Problem to work on →
Go through the entries below and print, exactly, the lines starting at the one with "return sum(up[:, i:i" and ending at the one with "return u.reshape(b_, s, n, dh).transpose(0, 2, 1, 3)", keeping both ends and no others.

##### Supplied material

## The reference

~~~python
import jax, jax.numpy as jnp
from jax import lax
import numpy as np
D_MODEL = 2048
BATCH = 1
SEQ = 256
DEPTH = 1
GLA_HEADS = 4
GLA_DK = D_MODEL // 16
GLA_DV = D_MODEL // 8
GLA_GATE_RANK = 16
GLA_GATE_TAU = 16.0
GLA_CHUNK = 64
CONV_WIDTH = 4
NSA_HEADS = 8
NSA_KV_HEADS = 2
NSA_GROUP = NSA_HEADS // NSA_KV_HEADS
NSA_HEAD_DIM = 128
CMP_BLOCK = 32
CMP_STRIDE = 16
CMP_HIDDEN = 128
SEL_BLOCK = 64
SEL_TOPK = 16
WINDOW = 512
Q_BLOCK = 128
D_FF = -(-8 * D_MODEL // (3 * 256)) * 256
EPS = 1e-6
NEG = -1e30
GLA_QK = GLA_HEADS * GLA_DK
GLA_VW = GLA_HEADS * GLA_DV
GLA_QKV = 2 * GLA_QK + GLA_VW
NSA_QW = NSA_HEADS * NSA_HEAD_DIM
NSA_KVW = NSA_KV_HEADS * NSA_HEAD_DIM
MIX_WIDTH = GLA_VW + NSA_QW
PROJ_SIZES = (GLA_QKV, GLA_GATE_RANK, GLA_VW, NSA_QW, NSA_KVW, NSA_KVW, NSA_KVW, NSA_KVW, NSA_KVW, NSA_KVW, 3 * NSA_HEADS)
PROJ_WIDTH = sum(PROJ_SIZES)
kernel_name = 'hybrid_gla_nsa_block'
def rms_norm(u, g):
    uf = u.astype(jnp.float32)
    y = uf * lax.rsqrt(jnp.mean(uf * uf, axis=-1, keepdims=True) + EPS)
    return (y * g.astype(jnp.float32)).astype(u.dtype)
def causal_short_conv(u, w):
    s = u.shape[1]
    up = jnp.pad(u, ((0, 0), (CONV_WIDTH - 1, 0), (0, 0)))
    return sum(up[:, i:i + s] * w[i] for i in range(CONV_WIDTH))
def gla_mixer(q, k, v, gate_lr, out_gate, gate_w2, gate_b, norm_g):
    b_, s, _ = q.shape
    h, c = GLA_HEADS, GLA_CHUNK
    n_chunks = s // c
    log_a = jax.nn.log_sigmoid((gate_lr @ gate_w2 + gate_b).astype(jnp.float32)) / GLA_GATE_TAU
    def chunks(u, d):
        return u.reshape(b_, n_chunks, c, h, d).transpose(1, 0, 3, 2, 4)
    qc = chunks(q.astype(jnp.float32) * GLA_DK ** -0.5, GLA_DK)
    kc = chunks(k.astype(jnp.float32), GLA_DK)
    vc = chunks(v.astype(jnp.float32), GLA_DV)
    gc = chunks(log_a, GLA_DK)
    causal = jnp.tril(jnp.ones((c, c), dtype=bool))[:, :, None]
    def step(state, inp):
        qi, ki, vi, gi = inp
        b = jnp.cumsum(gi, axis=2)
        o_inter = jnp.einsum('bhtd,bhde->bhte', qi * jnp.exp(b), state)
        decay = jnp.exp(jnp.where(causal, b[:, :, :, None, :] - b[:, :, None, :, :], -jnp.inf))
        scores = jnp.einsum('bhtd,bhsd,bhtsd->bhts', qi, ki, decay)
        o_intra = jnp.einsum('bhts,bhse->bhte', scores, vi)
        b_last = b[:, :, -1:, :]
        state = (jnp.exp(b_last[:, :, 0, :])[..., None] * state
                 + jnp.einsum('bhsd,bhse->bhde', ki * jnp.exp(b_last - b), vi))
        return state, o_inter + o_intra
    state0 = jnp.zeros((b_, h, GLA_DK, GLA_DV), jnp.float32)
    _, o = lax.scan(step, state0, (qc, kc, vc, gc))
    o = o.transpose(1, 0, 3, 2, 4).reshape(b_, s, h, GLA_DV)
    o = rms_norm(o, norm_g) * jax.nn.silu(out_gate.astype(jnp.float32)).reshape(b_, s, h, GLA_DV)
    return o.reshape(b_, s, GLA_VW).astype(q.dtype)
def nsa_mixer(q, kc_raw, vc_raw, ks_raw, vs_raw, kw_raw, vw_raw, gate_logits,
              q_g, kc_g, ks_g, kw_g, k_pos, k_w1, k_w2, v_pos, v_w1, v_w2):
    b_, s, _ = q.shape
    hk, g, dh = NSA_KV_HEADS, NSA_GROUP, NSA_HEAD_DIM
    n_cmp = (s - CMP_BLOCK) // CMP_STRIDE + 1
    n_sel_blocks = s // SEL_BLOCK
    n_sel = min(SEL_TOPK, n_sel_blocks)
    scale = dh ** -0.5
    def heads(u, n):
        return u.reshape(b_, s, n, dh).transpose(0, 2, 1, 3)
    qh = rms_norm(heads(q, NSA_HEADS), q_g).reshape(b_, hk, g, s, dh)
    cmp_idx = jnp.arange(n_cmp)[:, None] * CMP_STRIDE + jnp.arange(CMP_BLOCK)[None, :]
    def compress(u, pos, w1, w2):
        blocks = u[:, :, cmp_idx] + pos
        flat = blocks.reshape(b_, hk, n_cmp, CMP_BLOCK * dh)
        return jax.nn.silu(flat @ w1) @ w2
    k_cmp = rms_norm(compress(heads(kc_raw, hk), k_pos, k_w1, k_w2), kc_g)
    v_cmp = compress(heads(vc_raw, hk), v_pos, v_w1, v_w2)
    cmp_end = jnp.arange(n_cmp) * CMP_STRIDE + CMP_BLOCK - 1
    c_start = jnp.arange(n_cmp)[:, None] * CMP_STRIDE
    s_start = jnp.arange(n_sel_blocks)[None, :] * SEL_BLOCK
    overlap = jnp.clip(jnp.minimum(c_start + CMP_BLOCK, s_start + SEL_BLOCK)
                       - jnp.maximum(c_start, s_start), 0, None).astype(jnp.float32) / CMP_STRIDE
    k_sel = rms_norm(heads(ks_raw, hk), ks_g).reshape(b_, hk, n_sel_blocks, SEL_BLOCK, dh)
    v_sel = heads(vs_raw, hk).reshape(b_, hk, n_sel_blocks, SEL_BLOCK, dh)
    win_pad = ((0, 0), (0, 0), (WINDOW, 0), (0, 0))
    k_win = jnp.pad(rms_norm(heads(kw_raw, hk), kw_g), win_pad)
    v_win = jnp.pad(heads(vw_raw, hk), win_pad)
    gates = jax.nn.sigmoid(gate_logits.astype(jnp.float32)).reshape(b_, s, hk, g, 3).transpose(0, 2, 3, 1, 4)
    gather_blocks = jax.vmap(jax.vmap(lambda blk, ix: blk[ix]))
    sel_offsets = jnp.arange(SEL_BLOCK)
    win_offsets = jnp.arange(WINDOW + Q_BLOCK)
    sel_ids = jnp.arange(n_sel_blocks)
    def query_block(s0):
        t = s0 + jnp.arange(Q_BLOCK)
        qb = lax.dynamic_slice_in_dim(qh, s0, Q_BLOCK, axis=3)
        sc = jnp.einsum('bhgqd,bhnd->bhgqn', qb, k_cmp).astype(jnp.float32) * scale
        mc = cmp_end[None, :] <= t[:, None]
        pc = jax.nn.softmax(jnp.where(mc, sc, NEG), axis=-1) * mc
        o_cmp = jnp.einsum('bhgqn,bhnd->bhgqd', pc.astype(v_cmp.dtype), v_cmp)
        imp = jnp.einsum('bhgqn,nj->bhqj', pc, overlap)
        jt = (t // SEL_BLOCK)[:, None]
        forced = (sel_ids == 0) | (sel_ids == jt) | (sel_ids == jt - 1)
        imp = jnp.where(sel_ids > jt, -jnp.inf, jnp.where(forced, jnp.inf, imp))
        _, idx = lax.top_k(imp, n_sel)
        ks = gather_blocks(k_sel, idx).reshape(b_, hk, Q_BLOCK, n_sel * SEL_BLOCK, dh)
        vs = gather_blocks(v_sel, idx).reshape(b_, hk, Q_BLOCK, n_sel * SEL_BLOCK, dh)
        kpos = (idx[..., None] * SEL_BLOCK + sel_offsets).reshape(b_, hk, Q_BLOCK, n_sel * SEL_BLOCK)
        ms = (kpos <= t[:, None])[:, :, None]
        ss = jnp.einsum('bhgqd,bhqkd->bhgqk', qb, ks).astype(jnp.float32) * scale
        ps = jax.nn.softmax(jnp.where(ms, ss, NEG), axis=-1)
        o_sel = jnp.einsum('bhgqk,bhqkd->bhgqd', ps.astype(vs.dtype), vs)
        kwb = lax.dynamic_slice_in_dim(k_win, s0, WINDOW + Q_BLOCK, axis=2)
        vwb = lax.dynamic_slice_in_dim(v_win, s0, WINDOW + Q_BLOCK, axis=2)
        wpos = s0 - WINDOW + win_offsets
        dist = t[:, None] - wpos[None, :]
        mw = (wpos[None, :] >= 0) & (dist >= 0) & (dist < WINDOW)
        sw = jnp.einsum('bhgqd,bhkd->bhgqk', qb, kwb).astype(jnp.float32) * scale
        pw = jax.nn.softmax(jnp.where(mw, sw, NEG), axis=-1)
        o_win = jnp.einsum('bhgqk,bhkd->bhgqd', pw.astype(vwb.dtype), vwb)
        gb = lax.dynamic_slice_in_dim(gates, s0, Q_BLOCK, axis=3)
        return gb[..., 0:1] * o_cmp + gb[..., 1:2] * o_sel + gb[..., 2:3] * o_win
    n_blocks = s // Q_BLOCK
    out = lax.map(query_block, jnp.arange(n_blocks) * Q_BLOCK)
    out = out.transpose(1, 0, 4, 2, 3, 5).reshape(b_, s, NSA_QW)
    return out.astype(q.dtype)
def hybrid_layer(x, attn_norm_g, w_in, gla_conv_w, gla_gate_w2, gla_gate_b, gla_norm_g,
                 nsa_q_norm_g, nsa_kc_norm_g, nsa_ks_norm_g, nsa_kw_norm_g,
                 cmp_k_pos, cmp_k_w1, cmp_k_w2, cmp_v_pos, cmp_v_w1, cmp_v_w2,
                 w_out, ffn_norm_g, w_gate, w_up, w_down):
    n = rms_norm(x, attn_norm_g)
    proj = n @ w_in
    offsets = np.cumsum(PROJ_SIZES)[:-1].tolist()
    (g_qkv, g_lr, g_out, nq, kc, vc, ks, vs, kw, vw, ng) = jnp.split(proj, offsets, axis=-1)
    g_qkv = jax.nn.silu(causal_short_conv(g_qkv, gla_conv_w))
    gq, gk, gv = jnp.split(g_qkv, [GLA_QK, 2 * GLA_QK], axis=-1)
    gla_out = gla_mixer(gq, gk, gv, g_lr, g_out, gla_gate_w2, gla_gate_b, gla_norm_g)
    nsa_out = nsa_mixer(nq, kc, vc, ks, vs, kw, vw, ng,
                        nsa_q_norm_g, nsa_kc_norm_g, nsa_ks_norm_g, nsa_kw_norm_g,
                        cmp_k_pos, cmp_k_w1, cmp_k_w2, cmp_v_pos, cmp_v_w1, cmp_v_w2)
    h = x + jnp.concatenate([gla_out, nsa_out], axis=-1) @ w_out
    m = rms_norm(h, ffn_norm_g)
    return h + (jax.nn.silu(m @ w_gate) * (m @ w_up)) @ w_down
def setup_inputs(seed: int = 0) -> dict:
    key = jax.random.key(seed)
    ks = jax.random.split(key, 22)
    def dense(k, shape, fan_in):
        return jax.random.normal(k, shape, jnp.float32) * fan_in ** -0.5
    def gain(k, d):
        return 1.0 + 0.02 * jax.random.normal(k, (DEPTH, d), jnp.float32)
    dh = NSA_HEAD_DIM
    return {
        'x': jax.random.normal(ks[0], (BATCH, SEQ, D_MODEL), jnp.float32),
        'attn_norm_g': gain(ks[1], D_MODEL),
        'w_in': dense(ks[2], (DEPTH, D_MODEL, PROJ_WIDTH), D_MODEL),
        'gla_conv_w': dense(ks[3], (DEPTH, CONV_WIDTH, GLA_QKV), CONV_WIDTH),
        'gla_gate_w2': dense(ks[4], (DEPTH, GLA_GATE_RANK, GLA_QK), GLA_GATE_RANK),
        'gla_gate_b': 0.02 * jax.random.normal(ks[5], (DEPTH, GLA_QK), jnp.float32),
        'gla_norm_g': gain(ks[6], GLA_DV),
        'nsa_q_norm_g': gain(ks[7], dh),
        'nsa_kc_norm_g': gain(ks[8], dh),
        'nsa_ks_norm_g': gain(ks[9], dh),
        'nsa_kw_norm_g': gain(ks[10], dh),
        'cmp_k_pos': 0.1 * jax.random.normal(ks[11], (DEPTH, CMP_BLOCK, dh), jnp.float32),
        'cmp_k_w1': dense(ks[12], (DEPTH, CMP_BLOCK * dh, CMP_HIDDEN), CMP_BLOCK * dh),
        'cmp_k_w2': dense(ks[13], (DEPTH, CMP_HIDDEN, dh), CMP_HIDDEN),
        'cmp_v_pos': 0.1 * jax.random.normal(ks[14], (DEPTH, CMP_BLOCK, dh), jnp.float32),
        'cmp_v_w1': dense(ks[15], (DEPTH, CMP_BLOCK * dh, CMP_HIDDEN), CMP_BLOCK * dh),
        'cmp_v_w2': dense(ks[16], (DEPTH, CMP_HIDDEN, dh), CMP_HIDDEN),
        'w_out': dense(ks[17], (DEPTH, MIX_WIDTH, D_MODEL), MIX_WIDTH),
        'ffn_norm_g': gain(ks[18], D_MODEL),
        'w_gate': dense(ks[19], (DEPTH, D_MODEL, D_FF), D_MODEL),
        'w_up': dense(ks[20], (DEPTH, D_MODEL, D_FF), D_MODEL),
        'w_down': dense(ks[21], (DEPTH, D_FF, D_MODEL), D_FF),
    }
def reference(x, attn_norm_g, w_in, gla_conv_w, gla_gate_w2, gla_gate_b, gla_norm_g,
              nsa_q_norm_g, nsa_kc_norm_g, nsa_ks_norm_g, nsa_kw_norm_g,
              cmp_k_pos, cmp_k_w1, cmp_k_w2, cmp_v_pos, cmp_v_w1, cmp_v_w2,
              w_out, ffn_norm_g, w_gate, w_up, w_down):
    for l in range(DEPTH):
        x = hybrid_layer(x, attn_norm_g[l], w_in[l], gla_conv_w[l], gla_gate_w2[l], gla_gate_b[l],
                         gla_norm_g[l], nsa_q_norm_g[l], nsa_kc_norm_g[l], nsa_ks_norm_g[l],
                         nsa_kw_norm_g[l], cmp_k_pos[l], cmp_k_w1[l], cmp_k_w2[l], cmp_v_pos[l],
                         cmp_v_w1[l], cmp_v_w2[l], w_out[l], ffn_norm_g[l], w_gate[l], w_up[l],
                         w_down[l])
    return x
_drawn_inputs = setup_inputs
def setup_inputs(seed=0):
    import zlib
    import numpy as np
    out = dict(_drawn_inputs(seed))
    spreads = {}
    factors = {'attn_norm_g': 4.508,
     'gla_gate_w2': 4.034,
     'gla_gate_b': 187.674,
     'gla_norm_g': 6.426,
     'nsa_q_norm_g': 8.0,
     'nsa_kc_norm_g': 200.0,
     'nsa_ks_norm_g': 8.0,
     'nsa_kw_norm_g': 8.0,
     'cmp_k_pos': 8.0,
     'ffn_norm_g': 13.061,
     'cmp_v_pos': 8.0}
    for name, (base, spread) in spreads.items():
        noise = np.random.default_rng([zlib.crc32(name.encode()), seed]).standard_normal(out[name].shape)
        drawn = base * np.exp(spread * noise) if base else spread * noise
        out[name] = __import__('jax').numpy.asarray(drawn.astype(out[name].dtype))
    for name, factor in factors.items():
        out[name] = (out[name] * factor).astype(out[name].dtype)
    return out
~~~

##########

Expected output →
    return sum(up[:, i:i + s] * w[i] for i in range(CONV_WIDTH))
def gla_mixer(q, k, v, gate_lr, out_gate, gate_w2, gate_b, norm_g):
    b_, s, _ = q.shape
    h, c = GLA_HEADS, GLA_CHUNK
    n_chunks = s // c
    log_a = jax.nn.log_sigmoid((gate_lr @ gate_w2 + gate_b).astype(jnp.float32)) / GLA_GATE_TAU
    def chunks(u, d):
        return u.reshape(b_, n_chunks, c, h, d).transpose(1, 0, 3, 2, 4)
    qc = chunks(q.astype(jnp.float32) * GLA_DK ** -0.5, GLA_DK)
    kc = chunks(k.astype(jnp.float32), GLA_DK)
    vc = chunks(v.astype(jnp.float32), GLA_DV)
    gc = chunks(log_a, GLA_DK)
    causal = jnp.tril(jnp.ones((c, c), dtype=bool))[:, :, None]
    def step(state, inp):
        qi, ki, vi, gi = inp
        b = jnp.cumsum(gi, axis=2)
        o_inter = jnp.einsum('bhtd,bhde->bhte', qi * jnp.exp(b), state)
        decay = jnp.exp(jnp.where(causal, b[:, :, :, None, :] - b[:, :, None, :, :], -jnp.inf))
        scores = jnp.einsum('bhtd,bhsd,bhtsd->bhts', qi, ki, decay)
        o_intra = jnp.einsum('bhts,bhse->bhte', scores, vi)
        b_last = b[:, :, -1:, :]
        state = (jnp.exp(b_last[:, :, 0, :])[..., None] * state
                 + jnp.einsum('bhsd,bhse->bhde', ki * jnp.exp(b_last - b), vi))
        return state, o_inter + o_intra
    state0 = jnp.zeros((b_, h, GLA_DK, GLA_DV), jnp.float32)
    _, o = lax.scan(step, state0, (qc, kc, vc, gc))
    o = o.transpose(1, 0, 3, 2, 4).reshape(b_, s, h, GLA_DV)
    o = rms_norm(o, norm_g) * jax.nn.silu(out_gate.astype(jnp.float32)).reshape(b_, s, h, GLA_DV)
    return o.reshape(b_, s, GLA_VW).astype(q.dtype)
def nsa_mixer(q, kc_raw, vc_raw, ks_raw, vs_raw, kw_raw, vw_raw, gate_logits,
              q_g, kc_g, ks_g, kw_g, k_pos, k_w1, k_w2, v_pos, v_w1, v_w2):
    b_, s, _ = q.shape
    hk, g, dh = NSA_KV_HEADS, NSA_GROUP, NSA_HEAD_DIM
    n_cmp = (s - CMP_BLOCK) // CMP_STRIDE + 1
    n_sel_blocks = s // SEL_BLOCK
    n_sel = min(SEL_TOPK, n_sel_blocks)
    scale = dh ** -0.5
    def heads(u, n):
        return u.reshape(b_, s, n, dh).transpose(0, 2, 1, 3)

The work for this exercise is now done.